Exercise inputs section start

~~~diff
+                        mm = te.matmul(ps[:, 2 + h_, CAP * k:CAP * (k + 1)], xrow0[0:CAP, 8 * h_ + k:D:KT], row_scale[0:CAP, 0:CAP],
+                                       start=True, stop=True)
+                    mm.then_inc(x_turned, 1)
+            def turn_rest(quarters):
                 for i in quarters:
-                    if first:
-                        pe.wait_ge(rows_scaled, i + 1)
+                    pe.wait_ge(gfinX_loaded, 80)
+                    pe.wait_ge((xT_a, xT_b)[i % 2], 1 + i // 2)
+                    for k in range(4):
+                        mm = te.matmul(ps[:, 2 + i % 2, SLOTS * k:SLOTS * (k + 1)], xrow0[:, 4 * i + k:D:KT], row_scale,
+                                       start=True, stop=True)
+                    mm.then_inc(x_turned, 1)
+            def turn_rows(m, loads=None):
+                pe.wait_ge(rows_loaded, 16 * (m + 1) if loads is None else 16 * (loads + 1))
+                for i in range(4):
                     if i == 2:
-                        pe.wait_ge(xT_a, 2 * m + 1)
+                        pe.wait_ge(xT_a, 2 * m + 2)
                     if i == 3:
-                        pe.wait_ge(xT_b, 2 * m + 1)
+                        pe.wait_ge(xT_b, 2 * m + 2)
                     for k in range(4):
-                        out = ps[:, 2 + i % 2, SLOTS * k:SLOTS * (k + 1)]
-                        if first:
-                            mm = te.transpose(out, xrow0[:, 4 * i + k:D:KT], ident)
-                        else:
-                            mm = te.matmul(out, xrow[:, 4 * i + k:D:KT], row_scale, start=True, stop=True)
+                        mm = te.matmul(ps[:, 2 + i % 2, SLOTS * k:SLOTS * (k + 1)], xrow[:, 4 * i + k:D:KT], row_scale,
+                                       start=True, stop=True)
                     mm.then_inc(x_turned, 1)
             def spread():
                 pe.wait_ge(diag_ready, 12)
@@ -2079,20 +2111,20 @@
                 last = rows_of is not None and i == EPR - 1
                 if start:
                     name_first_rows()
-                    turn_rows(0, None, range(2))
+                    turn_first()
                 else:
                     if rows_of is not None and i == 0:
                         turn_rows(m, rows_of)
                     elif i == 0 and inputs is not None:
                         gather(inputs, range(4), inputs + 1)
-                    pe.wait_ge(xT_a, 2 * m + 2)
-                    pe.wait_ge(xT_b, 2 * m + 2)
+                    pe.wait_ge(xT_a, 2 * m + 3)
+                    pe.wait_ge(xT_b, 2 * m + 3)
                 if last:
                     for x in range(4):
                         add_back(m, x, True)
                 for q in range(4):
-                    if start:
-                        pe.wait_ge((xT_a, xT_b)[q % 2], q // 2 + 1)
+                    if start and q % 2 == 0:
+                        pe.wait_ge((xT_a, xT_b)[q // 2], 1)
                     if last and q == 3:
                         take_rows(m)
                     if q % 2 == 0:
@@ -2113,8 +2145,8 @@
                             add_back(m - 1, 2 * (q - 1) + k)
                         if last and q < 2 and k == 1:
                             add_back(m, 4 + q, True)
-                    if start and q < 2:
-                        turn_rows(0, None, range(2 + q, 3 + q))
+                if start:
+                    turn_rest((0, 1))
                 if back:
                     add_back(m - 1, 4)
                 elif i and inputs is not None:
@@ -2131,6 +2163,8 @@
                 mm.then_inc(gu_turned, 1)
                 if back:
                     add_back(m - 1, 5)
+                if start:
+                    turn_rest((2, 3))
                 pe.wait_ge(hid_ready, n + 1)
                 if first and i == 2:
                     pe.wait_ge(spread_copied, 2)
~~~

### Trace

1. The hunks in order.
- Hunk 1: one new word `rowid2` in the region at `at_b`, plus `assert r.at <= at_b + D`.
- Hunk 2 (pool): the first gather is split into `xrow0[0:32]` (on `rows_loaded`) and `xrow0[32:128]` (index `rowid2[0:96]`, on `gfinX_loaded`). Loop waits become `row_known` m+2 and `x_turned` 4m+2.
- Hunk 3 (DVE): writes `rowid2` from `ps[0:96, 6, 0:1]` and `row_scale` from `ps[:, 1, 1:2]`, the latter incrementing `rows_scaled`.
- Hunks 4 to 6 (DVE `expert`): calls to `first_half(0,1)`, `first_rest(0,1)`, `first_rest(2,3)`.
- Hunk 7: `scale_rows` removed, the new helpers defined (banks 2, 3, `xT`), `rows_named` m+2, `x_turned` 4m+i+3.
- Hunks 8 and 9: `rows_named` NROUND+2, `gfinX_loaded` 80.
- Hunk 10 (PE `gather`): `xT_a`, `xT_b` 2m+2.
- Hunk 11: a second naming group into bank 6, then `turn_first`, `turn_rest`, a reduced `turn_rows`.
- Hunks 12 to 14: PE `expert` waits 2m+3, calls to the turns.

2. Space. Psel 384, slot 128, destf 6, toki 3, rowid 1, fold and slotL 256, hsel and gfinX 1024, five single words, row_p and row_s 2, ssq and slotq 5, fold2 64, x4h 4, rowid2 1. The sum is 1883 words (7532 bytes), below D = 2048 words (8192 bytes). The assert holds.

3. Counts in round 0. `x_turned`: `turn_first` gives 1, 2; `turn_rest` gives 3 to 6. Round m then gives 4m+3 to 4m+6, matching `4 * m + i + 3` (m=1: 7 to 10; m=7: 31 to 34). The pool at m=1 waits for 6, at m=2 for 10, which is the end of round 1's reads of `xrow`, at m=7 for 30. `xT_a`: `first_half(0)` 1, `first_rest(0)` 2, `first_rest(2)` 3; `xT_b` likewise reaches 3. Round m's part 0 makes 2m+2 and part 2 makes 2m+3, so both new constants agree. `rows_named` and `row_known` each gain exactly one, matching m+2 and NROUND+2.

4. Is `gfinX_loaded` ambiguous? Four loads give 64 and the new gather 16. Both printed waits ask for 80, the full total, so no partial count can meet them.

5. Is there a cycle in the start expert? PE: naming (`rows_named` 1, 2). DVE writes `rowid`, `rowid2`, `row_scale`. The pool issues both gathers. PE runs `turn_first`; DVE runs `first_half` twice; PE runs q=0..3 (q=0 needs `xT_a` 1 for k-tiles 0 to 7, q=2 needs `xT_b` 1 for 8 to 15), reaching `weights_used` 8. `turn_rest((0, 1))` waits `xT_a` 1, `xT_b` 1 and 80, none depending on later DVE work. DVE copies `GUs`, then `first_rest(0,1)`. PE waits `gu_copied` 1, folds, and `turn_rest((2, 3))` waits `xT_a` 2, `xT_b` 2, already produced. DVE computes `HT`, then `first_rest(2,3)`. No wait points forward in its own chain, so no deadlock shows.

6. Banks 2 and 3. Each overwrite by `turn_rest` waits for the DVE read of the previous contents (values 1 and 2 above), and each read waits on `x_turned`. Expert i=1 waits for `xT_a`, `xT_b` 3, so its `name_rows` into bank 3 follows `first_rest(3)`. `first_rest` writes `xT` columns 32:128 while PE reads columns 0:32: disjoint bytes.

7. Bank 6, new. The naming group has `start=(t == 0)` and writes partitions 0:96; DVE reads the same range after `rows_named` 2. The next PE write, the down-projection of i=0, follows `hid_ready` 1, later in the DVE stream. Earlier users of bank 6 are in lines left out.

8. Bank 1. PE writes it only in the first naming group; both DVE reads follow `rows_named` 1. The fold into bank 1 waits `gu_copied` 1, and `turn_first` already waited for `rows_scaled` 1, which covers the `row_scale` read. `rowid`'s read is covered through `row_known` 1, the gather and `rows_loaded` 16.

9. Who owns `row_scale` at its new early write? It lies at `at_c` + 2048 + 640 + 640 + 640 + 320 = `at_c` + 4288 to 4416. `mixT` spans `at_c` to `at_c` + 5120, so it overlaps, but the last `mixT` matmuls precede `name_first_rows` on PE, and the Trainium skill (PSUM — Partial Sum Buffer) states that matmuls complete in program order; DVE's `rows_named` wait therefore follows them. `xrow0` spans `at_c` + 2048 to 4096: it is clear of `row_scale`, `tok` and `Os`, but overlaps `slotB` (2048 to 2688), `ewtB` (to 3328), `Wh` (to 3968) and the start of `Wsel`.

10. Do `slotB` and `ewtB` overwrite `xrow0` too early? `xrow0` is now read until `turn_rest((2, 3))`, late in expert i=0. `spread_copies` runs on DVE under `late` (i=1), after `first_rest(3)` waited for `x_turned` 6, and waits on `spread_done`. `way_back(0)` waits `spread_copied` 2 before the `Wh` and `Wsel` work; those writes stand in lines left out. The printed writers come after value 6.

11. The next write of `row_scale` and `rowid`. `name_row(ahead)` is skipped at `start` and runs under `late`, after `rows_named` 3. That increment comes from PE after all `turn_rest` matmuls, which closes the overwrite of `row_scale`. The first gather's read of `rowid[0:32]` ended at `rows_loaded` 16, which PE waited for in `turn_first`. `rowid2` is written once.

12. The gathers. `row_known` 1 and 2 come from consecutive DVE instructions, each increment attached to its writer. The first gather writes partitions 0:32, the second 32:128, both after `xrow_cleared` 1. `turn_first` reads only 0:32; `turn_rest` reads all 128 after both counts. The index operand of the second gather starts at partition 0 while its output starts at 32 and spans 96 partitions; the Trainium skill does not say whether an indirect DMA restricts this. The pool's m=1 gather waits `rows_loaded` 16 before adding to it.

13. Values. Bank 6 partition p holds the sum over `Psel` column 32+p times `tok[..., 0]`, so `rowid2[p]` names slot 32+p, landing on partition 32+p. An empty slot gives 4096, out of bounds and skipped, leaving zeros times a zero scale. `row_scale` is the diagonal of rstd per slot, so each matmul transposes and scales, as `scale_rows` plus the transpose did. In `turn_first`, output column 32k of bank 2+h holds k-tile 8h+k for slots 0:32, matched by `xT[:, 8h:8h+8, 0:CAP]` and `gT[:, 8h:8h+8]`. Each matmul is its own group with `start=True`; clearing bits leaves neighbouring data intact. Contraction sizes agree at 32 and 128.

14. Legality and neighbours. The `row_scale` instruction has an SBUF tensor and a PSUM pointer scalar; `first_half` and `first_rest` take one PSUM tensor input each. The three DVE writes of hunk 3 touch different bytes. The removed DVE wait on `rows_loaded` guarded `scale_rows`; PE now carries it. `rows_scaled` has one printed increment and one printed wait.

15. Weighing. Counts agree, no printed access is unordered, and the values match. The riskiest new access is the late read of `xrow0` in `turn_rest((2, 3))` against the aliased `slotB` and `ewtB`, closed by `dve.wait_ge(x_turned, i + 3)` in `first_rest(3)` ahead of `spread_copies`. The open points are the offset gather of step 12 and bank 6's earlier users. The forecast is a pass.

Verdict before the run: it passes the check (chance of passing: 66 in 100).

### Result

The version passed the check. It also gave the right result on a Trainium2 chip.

Exercise inputs section end

Write out exactly the lines above between the line with "- Hunk 1: one" and the line with "2. Space. Psel", inclusive, and nothing beyond them.

- Hunk 1: one new word `rowid2` in the region at `at_b`, plus `assert r.at <= at_b + D`.
- Hunk 2 (pool): the first gather is split into `xrow0[0:32]` (on `rows_loaded`) and `xrow0[32:128]` (index `rowid2[0:96]`, on `gfinX_loaded`). Loop waits become `row_known` m+2 and `x_turned` 4m+2.
- Hunk 3 (DVE): writes `rowid2` from `ps[0:96, 6, 0:1]` and `row_scale` from `ps[:, 1, 1:2]`, the latter incrementing `rows_scaled`.
- Hunks 4 to 6 (DVE `expert`): calls to `first_half(0,1)`, `first_rest(0,1)`, `first_rest(2,3)`.
- Hunk 7: `scale_rows` removed, the new helpers defined (banks 2, 3, `xT`), `rows_named` m+2, `x_turned` 4m+i+3.
- Hunks 8 and 9: `rows_named` NROUND+2, `gfinX_loaded` 80.
- Hunk 10 (PE `gather`): `xT_a`, `xT_b` 2m+2.
- Hunk 11: a second naming group into bank 6, then `turn_first`, `turn_rest`, a reduced `turn_rows`.
- Hunks 12 to 14: PE `expert` waits 2m+3, calls to the turns.

2. Space. Psel 384, slot 128, destf 6, toki 3, rowid 1, fold and slotL 256, hsel and gfinX 1024, five single words, row_p and row_s 2, ssq and slotq 5, fold2 64, x4h 4, rowid2 1. The sum is 1883 words (7532 bytes), below D = 2048 words (8192 bytes). The assert holds.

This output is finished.